**STUDY MATERIAL:**
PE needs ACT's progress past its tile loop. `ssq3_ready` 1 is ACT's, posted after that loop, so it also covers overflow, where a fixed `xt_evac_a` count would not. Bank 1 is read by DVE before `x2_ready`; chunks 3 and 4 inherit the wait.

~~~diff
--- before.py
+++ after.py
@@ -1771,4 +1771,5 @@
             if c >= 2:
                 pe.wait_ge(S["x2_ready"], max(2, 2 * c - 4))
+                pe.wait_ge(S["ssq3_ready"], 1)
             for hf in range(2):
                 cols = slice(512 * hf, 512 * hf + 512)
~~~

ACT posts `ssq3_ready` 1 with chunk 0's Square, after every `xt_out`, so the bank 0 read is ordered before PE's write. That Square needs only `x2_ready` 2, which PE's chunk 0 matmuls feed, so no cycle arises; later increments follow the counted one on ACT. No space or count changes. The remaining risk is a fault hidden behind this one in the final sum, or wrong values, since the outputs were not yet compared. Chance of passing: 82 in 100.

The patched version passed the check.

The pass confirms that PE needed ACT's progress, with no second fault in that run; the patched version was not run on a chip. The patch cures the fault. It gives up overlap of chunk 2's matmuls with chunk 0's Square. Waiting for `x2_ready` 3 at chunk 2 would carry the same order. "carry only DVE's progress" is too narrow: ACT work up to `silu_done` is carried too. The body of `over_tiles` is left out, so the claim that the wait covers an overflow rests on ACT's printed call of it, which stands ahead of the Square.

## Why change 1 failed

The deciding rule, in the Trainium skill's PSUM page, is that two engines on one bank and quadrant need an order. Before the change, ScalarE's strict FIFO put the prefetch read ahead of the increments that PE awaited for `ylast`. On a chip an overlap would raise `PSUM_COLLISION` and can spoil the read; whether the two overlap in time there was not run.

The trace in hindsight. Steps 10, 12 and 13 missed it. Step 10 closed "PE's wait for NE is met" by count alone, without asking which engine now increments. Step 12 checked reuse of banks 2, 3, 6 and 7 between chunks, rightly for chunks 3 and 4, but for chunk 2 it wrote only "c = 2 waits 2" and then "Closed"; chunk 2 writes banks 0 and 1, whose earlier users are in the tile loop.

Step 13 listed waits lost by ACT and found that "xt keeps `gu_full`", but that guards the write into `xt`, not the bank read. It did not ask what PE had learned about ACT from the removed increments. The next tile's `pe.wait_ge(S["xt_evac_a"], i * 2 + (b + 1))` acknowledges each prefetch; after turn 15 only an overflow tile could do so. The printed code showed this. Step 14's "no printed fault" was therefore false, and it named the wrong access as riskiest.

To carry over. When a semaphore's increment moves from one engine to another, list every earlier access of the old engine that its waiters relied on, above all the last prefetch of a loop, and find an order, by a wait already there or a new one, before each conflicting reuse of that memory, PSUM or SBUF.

**THE PROBLEM:** Tally the lines in the listing that hold the string "printed"; your reply is that total alone.

**EXERCISE OUTPUT:** 2